Instructions to follow:
Would you return, word for word, the lines of the data below from the line with "7. Banks 6 and" through the line with "9. The transposes", and no others?

Records from a collection

==========

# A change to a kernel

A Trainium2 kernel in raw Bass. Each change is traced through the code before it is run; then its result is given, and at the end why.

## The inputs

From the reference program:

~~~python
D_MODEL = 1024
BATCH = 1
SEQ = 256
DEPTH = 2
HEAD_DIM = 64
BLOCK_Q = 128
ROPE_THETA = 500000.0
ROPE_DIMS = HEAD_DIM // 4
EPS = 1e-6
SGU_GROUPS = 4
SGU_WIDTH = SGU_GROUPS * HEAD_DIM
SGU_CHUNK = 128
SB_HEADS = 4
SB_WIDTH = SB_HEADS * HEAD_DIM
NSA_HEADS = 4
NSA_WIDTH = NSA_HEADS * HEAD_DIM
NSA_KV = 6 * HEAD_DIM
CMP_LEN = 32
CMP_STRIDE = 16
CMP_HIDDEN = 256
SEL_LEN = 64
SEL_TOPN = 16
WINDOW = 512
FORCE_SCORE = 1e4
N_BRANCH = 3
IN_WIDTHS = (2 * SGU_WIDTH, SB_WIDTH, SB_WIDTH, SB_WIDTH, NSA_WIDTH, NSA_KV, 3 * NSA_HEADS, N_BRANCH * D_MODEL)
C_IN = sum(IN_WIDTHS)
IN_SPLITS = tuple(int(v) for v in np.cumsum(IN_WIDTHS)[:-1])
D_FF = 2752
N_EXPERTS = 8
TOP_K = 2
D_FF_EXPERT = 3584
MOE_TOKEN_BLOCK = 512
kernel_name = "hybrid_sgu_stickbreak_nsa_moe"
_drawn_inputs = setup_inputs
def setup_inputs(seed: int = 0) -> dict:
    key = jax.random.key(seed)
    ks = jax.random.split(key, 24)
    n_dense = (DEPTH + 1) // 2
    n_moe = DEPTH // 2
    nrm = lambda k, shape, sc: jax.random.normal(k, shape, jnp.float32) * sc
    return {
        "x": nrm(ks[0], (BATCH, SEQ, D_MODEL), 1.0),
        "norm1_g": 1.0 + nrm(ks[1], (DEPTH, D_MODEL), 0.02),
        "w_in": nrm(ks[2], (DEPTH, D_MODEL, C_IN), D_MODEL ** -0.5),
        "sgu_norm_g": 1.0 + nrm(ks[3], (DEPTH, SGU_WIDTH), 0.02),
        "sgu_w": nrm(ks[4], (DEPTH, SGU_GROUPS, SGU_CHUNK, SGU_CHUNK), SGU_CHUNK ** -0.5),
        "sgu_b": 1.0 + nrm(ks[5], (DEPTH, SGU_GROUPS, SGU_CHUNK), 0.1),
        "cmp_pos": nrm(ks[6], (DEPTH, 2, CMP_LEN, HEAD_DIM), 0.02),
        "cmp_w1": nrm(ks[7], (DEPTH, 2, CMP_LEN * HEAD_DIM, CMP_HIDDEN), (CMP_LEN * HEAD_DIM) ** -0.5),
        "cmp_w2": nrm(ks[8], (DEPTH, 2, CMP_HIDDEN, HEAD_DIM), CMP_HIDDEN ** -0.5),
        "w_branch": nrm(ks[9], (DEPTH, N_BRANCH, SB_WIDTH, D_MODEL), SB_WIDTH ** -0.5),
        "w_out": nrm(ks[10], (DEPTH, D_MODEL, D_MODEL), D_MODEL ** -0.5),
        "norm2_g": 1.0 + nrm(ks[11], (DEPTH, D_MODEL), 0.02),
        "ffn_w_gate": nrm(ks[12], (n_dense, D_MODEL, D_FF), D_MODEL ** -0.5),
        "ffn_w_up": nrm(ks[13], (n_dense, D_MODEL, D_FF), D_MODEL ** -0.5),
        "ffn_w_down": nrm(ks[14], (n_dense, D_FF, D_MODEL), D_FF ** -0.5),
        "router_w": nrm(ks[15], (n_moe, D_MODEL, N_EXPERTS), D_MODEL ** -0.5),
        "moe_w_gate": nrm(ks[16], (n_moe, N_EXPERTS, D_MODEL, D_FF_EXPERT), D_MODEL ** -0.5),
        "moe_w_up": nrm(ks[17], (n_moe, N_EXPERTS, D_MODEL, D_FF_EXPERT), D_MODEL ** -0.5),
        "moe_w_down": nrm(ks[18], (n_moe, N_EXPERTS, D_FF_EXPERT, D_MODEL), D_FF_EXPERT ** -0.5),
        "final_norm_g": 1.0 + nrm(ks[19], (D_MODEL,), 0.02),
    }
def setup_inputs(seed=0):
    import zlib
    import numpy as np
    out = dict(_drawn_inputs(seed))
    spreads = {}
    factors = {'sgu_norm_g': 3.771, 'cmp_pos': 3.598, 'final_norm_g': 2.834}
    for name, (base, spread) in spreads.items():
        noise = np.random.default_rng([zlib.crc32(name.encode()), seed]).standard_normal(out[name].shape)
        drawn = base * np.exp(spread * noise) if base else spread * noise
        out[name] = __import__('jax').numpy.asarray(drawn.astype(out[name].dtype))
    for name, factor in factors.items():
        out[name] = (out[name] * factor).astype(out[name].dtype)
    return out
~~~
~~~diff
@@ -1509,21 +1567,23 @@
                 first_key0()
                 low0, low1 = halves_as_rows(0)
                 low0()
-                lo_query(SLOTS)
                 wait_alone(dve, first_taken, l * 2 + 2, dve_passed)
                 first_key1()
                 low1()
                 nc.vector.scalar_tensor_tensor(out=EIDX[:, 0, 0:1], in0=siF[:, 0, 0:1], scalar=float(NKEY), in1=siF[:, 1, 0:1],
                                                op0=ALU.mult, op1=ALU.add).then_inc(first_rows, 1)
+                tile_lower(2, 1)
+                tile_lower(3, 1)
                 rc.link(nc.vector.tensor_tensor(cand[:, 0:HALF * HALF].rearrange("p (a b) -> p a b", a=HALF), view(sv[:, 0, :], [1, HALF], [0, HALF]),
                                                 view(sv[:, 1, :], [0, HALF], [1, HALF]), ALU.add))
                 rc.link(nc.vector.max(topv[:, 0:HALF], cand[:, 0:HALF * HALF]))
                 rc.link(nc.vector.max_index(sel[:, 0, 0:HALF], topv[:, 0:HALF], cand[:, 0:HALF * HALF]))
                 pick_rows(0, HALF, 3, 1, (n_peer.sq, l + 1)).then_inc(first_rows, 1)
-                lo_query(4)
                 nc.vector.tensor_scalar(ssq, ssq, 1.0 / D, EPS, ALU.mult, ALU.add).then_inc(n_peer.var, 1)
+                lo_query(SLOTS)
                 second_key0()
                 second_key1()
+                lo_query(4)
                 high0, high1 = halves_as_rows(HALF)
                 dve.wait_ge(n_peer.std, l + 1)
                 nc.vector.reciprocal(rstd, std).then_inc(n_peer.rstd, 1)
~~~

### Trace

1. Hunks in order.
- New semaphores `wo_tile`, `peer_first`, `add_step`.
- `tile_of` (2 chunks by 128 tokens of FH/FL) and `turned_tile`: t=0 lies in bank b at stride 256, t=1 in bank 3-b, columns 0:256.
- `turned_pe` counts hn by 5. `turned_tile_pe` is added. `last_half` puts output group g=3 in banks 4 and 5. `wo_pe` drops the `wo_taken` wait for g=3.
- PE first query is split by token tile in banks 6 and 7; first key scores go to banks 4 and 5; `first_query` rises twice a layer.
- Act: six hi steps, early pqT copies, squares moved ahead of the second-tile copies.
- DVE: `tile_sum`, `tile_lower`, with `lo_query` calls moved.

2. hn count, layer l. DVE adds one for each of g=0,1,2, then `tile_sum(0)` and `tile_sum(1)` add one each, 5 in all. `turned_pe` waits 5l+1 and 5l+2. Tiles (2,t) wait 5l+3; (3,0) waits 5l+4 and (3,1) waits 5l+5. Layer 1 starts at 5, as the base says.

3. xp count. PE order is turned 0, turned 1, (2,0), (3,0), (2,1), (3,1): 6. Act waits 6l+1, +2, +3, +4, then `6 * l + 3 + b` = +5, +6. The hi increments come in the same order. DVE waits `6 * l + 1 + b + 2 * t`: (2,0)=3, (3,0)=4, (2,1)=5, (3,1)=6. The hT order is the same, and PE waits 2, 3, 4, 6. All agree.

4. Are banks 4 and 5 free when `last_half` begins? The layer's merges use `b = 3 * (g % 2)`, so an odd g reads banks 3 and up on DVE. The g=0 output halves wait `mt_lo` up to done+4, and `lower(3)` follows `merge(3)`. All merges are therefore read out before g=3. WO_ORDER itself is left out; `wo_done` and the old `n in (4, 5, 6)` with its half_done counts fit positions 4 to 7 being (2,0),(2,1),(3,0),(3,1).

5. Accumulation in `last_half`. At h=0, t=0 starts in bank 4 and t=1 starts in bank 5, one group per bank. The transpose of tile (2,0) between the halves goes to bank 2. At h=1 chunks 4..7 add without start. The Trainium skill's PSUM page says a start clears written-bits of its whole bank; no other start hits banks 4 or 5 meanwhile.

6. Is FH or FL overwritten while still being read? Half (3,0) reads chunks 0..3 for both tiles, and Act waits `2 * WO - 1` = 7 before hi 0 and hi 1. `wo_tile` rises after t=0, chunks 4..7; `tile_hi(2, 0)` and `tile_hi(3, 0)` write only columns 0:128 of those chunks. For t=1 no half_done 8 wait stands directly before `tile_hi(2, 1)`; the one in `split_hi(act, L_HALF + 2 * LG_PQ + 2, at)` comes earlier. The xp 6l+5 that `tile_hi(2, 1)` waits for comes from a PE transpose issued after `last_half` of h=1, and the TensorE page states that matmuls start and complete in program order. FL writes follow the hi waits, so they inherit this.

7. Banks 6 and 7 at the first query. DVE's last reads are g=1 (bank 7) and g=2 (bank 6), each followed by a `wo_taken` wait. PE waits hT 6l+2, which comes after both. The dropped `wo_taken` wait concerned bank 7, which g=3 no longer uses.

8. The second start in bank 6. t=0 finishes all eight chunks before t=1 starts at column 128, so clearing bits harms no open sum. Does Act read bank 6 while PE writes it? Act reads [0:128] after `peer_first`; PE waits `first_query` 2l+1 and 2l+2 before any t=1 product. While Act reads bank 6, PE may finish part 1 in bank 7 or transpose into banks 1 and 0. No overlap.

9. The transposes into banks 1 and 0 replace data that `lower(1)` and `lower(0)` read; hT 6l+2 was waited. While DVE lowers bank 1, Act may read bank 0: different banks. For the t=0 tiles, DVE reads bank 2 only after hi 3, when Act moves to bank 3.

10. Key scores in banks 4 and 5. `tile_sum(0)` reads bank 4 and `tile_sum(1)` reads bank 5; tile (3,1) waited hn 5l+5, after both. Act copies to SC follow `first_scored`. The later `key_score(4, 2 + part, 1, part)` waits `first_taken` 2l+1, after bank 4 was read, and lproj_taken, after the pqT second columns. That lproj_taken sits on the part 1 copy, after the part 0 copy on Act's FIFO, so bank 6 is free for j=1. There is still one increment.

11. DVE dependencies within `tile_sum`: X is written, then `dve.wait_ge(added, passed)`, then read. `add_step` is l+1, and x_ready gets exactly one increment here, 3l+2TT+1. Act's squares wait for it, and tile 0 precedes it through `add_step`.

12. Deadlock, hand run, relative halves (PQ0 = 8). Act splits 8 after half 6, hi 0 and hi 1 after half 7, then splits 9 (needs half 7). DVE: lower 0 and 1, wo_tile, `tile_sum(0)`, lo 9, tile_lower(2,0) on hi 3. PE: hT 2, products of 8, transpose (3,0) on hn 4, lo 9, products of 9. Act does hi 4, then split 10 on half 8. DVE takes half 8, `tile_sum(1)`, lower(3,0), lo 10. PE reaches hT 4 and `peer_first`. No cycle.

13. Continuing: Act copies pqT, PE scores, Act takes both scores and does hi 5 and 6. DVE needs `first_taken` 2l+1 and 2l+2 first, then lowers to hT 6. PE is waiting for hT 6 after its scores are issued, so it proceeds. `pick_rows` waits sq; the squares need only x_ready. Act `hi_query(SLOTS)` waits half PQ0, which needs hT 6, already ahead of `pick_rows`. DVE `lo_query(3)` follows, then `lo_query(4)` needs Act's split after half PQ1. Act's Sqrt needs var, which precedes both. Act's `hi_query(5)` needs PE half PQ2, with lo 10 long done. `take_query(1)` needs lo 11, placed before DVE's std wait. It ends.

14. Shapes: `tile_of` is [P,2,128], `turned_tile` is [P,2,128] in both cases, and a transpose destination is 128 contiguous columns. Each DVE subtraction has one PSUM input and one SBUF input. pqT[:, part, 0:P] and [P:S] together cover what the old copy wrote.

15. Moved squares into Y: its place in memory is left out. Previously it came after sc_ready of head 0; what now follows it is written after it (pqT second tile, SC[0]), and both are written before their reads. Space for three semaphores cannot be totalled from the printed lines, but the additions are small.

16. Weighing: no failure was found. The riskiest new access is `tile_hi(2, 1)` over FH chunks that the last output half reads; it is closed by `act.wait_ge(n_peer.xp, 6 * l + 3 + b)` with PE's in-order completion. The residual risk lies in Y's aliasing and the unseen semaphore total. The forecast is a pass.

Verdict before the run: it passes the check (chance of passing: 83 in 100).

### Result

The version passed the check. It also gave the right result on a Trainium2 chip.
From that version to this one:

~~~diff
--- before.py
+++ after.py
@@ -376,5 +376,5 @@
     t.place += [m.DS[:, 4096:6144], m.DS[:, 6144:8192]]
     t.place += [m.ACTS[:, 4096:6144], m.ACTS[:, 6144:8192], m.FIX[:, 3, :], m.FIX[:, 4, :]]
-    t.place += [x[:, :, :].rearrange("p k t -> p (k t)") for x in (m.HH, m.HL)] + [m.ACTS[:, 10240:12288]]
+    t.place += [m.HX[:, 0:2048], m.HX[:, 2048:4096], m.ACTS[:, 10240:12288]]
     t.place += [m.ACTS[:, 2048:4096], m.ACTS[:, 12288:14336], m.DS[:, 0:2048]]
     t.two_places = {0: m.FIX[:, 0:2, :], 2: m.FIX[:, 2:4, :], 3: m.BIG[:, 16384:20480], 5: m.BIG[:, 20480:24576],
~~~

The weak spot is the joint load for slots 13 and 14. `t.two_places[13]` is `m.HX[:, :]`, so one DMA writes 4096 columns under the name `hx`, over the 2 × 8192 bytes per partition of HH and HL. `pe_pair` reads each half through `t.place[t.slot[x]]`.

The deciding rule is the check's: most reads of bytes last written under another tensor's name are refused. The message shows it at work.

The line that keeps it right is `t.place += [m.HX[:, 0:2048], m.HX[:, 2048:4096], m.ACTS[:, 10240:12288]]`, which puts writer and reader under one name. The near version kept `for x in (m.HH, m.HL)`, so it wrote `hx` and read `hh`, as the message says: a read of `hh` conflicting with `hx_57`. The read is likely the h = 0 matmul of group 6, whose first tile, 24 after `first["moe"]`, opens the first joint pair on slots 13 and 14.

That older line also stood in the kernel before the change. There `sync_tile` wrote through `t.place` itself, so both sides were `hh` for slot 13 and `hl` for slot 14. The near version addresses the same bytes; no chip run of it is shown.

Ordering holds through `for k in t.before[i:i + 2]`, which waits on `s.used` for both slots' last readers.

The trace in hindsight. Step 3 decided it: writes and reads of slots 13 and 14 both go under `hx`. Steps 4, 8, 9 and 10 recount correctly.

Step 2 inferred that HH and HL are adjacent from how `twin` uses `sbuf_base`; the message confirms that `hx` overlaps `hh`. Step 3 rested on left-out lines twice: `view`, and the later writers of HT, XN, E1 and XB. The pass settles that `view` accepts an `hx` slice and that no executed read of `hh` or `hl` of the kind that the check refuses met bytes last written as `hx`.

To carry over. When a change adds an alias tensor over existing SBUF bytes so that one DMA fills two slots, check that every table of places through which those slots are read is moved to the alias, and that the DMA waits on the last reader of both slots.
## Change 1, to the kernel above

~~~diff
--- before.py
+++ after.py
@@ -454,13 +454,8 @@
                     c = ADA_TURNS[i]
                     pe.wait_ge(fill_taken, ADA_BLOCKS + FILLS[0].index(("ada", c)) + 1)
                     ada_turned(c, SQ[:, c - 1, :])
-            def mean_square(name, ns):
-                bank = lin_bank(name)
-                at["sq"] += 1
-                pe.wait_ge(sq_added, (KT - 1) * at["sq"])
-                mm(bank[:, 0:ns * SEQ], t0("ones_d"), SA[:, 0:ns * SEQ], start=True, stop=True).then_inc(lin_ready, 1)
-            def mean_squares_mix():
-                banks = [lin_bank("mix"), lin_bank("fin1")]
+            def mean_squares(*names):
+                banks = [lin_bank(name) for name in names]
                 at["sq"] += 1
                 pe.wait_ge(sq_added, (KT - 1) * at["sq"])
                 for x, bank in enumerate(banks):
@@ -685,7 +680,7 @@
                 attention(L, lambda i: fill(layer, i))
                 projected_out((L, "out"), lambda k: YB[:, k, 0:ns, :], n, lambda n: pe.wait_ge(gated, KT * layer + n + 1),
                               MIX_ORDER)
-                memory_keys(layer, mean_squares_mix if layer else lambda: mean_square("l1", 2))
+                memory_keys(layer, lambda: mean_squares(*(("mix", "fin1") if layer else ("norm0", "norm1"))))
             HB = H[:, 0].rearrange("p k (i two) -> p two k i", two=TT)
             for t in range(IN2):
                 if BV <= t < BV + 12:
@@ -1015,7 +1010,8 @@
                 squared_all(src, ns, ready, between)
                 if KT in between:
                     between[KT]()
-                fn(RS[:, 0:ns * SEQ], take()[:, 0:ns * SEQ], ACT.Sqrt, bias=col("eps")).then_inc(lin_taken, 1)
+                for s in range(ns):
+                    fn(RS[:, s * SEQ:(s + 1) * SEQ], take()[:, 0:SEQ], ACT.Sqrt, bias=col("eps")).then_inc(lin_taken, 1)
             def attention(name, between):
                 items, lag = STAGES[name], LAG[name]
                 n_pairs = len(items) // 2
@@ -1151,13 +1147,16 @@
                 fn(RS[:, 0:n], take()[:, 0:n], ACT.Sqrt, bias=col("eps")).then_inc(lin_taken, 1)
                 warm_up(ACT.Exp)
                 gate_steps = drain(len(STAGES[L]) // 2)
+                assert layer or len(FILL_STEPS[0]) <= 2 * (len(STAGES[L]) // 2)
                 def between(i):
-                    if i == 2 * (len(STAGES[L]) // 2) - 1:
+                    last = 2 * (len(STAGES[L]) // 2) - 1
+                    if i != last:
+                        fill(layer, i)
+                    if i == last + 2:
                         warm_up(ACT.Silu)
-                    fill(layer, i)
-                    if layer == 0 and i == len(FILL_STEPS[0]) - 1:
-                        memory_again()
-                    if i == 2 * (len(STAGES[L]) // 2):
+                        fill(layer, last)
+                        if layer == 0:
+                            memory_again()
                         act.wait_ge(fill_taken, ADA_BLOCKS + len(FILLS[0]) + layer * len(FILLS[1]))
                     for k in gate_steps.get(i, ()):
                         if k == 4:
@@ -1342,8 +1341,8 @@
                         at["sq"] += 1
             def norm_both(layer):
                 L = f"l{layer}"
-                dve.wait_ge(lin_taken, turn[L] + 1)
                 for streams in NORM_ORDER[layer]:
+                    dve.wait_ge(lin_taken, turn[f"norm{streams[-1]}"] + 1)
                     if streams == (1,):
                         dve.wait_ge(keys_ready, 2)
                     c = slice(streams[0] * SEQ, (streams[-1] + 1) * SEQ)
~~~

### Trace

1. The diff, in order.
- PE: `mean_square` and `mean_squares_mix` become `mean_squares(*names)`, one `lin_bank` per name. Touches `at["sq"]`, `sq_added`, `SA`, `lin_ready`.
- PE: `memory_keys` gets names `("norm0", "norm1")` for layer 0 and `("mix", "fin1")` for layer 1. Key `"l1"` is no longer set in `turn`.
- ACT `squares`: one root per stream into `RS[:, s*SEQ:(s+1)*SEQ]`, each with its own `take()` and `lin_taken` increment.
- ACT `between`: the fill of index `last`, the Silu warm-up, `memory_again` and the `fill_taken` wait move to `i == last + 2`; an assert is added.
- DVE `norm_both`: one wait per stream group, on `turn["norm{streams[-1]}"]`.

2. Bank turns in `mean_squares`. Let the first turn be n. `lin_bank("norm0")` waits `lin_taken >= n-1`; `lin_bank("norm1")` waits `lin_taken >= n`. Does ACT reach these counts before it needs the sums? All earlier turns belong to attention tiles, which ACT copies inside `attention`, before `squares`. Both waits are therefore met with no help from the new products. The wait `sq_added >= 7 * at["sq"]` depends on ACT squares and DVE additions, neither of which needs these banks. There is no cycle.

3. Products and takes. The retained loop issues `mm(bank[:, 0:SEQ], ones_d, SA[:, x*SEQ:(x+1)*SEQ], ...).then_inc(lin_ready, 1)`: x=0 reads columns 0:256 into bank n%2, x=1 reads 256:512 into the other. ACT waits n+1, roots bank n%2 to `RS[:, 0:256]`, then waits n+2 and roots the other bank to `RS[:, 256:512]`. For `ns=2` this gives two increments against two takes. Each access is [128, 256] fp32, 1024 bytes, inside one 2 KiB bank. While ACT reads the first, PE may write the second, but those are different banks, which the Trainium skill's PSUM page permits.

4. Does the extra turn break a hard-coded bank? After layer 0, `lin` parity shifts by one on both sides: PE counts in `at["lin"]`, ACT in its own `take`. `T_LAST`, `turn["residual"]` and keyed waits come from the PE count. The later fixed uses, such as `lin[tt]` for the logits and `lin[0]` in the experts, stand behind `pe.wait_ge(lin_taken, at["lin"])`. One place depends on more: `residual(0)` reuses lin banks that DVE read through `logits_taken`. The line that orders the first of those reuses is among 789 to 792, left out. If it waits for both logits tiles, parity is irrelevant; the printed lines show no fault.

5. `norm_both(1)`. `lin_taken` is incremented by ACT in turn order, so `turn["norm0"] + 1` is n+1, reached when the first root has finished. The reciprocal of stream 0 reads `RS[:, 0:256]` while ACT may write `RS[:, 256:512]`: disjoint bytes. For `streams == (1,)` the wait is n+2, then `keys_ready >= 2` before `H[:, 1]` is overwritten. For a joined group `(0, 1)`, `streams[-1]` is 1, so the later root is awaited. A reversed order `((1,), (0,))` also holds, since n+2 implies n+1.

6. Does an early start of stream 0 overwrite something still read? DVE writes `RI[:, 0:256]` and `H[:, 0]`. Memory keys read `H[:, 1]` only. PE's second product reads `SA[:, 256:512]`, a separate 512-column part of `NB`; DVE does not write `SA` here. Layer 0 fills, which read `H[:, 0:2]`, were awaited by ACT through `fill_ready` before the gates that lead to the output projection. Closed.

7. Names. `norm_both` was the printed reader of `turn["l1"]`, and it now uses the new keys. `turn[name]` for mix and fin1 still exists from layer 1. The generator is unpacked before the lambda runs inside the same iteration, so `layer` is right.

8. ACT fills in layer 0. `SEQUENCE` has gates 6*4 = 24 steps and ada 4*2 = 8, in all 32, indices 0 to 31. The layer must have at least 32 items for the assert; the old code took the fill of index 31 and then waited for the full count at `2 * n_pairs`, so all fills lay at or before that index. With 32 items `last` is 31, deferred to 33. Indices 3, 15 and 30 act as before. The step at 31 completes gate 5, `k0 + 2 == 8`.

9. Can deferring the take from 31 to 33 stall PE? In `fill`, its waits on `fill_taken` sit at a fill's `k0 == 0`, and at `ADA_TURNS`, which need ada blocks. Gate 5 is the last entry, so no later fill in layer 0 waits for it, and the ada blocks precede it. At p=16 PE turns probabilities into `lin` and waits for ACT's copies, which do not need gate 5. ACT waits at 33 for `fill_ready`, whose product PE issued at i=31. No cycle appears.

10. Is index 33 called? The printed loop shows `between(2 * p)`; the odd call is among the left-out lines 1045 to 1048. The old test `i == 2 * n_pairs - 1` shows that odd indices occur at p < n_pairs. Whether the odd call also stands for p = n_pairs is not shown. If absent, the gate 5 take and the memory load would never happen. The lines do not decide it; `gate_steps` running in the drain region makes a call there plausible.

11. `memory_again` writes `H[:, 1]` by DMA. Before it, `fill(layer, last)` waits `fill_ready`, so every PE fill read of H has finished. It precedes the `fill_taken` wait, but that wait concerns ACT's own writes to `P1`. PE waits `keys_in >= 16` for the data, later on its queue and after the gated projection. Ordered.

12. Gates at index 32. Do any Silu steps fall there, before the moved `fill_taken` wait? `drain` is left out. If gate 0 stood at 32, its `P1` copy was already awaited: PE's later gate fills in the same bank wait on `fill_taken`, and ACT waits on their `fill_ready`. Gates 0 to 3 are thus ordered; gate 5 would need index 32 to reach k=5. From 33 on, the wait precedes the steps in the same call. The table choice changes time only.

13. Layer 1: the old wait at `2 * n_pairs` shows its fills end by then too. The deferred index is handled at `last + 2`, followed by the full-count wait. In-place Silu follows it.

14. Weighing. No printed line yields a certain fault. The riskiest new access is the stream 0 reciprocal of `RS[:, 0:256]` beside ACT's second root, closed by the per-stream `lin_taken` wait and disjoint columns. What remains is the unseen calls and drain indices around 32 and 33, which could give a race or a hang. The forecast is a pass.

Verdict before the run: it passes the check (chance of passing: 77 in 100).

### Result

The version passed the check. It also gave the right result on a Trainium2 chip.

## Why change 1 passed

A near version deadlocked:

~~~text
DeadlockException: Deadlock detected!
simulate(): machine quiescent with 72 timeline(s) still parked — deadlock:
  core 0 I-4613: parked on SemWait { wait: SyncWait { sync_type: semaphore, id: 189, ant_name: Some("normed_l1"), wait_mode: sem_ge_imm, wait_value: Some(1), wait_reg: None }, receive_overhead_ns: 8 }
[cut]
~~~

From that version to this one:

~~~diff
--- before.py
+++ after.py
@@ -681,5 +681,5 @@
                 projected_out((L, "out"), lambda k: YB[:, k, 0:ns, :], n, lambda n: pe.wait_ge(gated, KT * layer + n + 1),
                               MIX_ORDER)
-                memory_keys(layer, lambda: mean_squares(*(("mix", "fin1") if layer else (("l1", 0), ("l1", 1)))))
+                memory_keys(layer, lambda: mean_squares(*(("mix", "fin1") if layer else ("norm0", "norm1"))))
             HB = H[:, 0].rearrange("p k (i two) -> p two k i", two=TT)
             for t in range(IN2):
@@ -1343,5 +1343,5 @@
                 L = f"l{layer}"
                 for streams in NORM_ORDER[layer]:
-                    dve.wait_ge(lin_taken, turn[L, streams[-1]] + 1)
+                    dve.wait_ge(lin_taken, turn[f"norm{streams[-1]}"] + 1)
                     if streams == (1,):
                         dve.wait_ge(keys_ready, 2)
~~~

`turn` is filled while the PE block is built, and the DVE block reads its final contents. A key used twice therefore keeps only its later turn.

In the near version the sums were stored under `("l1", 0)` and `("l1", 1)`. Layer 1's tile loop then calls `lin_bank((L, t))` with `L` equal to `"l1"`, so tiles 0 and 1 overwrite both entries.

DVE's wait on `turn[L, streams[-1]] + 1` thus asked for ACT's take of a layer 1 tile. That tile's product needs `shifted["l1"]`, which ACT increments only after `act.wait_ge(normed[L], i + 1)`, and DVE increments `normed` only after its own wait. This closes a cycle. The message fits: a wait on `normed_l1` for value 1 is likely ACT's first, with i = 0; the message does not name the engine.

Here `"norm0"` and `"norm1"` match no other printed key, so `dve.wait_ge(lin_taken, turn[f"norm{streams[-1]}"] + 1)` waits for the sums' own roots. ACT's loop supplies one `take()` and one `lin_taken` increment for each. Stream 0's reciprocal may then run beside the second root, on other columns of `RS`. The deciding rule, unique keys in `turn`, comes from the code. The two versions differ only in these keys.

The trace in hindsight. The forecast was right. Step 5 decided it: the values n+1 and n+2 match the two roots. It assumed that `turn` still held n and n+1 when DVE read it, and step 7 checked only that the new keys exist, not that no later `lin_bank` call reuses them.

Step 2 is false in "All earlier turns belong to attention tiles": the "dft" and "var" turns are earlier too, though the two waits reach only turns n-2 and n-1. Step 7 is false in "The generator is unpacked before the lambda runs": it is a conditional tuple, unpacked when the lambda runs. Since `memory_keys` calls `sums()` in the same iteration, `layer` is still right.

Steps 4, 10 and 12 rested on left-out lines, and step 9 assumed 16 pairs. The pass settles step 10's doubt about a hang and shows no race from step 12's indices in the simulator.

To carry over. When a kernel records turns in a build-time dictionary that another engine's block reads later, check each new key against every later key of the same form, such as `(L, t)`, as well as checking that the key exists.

==========

The answer:
7. Banks 6 and 7 at the first query. DVE's last reads are g=1 (bank 7) and g=2 (bank 6), each followed by a `wo_taken` wait. PE waits hT 6l+2, which comes after both. The dropped `wo_taken` wait concerned bank 7, which g=3 no longer uses.

8. The second start in bank 6. t=0 finishes all eight chunks before t=1 starts at column 128, so clearing bits harms no open sum. Does Act read bank 6 while PE writes it? Act reads [0:128] after `peer_first`; PE waits `first_query` 2l+1 and 2l+2 before any t=1 product. While Act reads bank 6, PE may finish part 1 in bank 7 or transpose into banks 1 and 0. No overlap.

9. The transposes into banks 1 and 0 replace data that `lower(1)` and `lower(0)` read; hT 6l+2 was waited. While DVE lowers bank 1, Act may read bank 0: different banks. For the t=0 tiles, DVE reads bank 2 only after hi 3, when Act moves to bank 3.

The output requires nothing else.